Stored items:
■ ■ ■ ■

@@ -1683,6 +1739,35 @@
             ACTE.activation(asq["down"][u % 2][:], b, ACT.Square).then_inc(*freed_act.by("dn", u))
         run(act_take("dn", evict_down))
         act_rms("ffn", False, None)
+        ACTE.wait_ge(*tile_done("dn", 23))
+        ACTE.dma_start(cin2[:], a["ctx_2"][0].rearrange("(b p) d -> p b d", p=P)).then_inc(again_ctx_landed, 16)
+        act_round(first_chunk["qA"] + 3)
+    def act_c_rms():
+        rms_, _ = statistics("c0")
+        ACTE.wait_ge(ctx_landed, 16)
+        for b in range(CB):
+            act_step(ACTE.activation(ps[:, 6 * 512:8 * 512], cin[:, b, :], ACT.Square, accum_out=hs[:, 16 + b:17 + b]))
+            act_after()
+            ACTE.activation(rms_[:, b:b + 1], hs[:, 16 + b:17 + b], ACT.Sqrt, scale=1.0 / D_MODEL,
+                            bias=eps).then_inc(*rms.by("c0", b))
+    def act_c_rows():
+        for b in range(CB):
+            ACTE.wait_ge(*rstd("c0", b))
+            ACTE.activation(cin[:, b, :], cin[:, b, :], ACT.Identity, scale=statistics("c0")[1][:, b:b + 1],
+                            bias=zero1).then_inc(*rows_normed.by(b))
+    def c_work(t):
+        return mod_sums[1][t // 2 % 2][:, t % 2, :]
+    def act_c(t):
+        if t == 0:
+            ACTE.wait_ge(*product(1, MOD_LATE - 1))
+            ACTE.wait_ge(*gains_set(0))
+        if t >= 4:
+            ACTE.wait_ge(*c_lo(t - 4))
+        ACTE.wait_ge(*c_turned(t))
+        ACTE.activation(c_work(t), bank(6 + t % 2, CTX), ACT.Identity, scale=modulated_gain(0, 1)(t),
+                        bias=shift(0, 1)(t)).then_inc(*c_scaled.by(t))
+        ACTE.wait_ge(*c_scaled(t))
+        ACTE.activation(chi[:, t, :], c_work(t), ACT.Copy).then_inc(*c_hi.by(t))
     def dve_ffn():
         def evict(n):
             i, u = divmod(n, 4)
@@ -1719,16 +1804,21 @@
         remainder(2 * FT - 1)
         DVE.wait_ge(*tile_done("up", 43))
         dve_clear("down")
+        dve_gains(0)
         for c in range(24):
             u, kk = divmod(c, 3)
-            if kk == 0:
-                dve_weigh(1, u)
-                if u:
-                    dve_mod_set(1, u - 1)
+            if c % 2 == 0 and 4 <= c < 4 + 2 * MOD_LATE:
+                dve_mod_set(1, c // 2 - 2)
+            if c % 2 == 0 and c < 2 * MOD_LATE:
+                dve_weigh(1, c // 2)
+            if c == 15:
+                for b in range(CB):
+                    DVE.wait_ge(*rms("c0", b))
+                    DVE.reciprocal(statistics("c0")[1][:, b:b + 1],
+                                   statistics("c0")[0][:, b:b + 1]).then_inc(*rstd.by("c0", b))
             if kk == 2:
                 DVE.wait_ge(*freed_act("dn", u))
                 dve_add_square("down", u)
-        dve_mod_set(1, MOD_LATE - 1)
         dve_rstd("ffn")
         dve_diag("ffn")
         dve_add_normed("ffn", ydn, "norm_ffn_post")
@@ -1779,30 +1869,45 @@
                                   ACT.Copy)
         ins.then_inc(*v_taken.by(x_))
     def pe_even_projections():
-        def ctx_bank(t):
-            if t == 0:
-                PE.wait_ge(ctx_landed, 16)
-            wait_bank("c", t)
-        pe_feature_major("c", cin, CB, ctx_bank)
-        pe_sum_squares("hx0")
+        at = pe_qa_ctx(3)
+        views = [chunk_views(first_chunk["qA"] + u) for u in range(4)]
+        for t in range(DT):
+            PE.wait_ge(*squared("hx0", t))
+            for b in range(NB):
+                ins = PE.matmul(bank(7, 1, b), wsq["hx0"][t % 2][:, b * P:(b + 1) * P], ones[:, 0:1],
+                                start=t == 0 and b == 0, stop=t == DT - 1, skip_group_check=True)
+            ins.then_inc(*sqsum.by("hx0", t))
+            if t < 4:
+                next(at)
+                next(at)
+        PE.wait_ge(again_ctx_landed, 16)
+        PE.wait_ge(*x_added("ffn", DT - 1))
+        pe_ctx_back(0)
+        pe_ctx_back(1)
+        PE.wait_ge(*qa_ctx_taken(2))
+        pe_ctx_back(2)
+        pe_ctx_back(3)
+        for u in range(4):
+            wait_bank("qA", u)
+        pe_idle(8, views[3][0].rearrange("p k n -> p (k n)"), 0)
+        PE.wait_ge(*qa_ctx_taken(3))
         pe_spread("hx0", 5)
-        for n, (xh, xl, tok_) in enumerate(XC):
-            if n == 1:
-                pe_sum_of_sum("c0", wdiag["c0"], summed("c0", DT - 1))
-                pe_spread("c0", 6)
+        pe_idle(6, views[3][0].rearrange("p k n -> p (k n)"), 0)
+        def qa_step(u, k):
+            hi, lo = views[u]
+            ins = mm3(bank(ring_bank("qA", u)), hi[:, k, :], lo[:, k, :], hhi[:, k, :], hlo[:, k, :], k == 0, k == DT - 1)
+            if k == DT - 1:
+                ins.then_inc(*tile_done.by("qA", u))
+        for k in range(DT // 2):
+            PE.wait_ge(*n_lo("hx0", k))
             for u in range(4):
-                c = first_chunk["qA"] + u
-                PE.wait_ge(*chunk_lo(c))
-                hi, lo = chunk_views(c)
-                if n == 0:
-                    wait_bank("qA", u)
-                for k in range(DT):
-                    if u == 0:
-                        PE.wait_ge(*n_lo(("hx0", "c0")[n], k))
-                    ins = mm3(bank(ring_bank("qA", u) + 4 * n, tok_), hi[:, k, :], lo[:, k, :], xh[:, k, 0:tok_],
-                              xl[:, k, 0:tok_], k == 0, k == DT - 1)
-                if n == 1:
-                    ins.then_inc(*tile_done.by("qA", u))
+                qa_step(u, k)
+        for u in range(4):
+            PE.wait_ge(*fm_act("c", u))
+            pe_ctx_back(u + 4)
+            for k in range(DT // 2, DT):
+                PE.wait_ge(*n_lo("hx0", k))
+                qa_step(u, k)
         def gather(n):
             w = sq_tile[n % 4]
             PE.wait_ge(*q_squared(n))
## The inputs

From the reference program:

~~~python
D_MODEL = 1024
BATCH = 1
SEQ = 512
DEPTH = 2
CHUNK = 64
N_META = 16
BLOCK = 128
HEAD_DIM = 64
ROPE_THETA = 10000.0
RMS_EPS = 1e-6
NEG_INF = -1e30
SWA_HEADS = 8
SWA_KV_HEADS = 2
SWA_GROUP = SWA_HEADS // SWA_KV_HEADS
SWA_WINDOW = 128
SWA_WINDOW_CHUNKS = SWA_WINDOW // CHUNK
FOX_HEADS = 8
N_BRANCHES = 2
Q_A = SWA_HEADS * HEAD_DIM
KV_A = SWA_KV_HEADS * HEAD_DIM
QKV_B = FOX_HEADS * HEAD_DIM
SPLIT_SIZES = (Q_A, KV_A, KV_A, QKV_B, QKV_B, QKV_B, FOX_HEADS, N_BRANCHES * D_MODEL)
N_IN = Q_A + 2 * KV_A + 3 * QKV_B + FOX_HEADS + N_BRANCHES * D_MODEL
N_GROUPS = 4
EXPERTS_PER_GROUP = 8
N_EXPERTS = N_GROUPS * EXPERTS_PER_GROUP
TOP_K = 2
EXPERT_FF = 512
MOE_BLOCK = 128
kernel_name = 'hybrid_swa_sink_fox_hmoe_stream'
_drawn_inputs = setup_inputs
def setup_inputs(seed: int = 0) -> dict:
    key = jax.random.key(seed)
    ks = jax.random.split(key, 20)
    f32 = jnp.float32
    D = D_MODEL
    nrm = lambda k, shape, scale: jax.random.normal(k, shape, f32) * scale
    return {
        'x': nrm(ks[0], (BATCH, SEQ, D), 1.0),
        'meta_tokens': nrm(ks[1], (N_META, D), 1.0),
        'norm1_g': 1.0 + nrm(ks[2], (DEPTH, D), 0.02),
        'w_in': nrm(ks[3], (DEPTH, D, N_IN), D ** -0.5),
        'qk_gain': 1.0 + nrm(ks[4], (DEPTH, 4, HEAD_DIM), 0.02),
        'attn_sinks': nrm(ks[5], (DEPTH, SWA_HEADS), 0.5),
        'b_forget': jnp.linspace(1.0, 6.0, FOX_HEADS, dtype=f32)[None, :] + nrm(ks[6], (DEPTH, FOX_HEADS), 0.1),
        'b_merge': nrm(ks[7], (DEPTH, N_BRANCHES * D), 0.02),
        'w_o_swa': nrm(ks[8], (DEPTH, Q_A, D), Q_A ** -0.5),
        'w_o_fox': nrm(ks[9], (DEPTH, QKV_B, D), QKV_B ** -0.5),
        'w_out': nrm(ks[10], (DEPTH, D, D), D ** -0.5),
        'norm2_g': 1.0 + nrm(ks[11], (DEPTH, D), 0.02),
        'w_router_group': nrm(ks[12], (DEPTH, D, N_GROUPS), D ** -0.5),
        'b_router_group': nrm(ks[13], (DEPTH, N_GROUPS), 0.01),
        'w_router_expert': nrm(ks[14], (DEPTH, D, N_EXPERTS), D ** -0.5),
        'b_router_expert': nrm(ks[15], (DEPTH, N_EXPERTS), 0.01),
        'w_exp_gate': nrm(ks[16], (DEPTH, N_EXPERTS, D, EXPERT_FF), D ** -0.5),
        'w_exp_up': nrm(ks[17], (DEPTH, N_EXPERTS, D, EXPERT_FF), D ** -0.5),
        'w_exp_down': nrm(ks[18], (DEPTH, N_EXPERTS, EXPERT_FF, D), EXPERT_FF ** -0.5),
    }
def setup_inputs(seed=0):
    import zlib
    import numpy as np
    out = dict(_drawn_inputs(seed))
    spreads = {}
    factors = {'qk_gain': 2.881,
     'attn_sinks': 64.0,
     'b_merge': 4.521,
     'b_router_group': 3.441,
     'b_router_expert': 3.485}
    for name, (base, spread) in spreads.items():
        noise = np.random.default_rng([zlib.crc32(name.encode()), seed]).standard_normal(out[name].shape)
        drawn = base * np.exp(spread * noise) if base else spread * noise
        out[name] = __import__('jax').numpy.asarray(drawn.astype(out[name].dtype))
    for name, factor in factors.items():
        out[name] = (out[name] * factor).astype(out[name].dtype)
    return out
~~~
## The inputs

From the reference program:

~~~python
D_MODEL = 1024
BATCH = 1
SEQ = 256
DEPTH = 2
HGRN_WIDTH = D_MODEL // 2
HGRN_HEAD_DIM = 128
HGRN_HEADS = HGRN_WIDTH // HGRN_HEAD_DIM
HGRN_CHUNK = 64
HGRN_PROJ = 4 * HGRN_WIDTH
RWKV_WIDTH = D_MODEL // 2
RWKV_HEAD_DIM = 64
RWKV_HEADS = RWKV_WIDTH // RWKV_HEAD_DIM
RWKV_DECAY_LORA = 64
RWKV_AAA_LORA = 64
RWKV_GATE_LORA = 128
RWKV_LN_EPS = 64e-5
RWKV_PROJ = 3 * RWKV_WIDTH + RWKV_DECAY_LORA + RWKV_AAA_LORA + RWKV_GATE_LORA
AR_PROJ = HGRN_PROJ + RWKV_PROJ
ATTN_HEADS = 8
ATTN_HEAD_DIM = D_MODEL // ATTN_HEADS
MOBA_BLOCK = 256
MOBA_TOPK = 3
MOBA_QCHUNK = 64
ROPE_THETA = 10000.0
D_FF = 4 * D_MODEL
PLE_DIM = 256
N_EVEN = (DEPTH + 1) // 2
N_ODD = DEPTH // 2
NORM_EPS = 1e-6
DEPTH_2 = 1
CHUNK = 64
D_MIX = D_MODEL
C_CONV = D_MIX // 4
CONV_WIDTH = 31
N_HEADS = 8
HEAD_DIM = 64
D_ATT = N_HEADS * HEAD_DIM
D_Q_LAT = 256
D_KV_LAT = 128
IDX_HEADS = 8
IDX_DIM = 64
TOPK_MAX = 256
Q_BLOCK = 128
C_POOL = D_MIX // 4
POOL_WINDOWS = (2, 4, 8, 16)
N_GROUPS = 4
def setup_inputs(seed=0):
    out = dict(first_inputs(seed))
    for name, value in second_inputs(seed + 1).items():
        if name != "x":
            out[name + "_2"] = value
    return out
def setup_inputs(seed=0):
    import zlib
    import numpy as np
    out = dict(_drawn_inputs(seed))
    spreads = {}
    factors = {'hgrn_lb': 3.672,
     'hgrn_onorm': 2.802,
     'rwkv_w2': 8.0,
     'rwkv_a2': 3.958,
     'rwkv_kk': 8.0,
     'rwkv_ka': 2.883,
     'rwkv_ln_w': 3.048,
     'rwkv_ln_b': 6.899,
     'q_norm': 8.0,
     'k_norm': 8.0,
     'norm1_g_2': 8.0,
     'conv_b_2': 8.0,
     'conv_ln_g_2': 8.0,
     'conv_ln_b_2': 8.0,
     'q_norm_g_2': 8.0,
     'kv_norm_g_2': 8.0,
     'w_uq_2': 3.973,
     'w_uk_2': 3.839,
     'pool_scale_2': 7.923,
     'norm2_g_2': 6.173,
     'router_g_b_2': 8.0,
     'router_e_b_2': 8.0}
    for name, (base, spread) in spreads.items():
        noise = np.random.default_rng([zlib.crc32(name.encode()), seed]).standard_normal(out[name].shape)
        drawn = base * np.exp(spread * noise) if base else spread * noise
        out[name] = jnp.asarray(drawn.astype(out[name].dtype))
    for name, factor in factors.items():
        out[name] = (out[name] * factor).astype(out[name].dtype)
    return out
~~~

■ ■ ■ ■

Reprint exactly the lines above that start at the one with "HGRN_CHUNK = 64" and end at the one with "RWKV_LN_EPS = 64e-5", keeping both and adding none.

▶ _Written solution_:
HGRN_CHUNK = 64
HGRN_PROJ = 4 * HGRN_WIDTH
RWKV_WIDTH = D_MODEL // 2
RWKV_HEAD_DIM = 64
RWKV_HEADS = RWKV_WIDTH // RWKV_HEAD_DIM
RWKV_DECAY_LORA = 64
RWKV_AAA_LORA = 64
RWKV_GATE_LORA = 128
RWKV_LN_EPS = 64e-5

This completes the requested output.